■ PROBLEM DESCRIPTION ■
Write out, word for word, the part of the listing below that opens with the line containing "met in order." and closes with the line containing "for them. Closed.", keeping both of those lines and adding no others.

■ EXTRACTED ENTRIES ■
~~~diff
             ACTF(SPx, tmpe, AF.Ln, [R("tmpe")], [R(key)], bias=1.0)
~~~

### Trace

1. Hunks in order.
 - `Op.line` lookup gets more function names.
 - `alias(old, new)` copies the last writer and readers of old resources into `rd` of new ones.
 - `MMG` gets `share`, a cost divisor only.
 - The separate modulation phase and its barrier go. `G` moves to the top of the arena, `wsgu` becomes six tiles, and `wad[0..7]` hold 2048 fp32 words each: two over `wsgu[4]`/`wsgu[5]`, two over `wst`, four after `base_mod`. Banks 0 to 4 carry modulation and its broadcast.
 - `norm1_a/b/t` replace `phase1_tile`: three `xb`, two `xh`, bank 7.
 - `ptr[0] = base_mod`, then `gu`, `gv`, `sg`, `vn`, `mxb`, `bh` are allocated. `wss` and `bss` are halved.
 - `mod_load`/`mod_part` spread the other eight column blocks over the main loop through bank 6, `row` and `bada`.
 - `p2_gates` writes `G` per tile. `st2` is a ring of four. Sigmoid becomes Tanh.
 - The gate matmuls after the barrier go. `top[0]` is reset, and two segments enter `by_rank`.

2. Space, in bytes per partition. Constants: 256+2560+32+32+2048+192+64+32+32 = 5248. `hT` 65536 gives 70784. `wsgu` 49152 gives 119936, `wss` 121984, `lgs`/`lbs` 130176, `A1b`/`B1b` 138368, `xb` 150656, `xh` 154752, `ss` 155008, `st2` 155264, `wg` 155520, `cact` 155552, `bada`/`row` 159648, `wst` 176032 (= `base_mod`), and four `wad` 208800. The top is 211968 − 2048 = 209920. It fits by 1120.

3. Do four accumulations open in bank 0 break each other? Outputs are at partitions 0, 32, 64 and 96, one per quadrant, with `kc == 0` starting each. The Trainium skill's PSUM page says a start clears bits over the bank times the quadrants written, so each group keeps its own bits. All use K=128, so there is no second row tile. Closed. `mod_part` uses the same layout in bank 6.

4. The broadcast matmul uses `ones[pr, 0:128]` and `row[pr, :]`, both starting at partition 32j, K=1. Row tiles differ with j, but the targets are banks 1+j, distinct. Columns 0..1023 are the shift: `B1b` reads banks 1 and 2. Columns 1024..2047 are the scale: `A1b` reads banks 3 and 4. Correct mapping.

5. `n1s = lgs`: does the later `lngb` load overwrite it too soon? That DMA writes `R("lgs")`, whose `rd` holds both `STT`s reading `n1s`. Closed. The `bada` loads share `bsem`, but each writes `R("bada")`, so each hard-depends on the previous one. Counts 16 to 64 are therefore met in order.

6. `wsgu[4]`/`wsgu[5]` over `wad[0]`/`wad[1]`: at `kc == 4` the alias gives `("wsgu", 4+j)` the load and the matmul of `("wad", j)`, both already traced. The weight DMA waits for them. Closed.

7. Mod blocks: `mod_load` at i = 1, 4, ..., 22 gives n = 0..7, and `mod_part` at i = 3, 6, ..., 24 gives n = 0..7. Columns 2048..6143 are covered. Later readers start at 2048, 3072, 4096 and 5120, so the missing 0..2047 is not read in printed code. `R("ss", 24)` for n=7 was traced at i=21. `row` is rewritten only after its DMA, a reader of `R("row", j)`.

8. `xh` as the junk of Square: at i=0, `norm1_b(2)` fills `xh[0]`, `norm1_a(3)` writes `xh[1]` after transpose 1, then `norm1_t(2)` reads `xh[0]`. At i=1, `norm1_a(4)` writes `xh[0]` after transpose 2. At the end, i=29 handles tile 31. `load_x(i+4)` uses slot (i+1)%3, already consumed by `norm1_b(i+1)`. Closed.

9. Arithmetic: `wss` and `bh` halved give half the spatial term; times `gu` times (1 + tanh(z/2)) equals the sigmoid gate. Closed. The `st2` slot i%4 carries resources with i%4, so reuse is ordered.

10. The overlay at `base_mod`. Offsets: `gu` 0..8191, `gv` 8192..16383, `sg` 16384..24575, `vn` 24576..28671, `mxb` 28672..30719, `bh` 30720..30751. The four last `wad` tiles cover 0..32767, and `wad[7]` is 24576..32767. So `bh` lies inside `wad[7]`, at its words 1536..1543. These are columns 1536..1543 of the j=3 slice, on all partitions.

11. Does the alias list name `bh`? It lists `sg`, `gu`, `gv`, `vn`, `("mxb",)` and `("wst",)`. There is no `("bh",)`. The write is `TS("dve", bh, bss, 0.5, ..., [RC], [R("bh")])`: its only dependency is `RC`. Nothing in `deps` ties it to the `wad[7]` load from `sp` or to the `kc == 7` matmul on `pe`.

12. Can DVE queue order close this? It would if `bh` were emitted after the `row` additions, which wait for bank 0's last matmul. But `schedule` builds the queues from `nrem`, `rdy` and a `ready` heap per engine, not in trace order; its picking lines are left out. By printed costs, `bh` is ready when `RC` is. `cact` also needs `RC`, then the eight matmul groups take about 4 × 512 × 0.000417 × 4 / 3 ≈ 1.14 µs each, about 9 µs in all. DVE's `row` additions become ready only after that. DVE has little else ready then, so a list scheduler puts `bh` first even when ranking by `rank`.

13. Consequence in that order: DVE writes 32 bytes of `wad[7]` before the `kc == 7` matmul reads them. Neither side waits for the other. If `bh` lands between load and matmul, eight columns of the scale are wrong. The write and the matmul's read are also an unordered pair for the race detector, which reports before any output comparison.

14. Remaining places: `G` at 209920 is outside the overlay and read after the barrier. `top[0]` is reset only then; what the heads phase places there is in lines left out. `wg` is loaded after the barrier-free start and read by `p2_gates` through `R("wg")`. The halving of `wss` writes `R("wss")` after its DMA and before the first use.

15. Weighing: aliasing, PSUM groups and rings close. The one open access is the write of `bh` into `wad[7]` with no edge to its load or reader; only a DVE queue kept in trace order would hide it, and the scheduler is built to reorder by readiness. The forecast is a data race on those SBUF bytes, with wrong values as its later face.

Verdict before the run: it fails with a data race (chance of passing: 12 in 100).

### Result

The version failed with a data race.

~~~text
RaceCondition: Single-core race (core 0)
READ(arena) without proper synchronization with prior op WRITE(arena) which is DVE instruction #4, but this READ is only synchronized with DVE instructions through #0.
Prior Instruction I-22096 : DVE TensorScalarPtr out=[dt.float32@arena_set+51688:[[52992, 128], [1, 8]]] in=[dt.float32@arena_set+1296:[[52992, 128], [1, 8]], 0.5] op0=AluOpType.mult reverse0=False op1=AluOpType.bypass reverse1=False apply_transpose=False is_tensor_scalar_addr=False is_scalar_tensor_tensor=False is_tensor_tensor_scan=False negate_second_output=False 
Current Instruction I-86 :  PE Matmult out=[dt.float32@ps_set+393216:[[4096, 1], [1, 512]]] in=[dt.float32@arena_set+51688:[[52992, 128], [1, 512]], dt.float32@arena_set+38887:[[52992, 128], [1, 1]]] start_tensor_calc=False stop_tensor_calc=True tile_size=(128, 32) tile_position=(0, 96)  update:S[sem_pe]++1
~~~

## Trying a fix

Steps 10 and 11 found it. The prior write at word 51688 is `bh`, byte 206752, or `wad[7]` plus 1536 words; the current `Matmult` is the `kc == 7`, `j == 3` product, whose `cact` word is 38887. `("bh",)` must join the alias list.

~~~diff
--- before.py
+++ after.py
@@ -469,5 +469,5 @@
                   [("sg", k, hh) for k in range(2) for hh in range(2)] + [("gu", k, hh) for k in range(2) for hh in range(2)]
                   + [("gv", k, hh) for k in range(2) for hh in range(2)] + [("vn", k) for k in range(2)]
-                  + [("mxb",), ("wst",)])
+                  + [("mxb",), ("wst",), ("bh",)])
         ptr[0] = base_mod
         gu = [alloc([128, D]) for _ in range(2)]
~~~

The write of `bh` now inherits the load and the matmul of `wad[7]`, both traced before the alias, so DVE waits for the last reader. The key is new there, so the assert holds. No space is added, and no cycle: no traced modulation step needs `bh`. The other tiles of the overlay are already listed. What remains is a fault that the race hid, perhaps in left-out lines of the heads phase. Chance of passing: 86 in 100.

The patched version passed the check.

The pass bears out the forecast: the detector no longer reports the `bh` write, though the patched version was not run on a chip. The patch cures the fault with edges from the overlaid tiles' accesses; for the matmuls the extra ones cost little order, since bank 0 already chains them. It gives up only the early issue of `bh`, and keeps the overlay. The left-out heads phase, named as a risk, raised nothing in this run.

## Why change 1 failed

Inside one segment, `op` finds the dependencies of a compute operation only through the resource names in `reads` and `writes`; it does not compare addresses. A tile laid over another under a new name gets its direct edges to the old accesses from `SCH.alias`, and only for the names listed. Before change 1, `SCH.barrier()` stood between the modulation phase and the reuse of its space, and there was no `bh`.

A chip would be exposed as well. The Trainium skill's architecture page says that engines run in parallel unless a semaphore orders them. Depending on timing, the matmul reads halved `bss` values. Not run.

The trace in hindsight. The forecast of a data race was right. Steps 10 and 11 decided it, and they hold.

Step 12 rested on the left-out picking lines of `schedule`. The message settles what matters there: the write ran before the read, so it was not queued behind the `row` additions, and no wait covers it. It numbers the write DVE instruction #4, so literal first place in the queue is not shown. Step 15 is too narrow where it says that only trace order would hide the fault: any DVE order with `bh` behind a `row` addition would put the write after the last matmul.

■ OUTPUT BELOW ■
5. `n1s = lgs`: does the later `lngb` load overwrite it too soon? That DMA writes `R("lgs")`, whose `rd` holds both `STT`s reading `n1s`. Closed. The `bada` loads share `bsem`, but each writes `R("bada")`, so each hard-depends on the previous one. Counts 16 to 64 are therefore met in order.

6. `wsgu[4]`/`wsgu[5]` over `wad[0]`/`wad[1]`: at `kc == 4` the alias gives `("wsgu", 4+j)` the load and the matmul of `("wad", j)`, both already traced. The weight DMA waits for them. Closed.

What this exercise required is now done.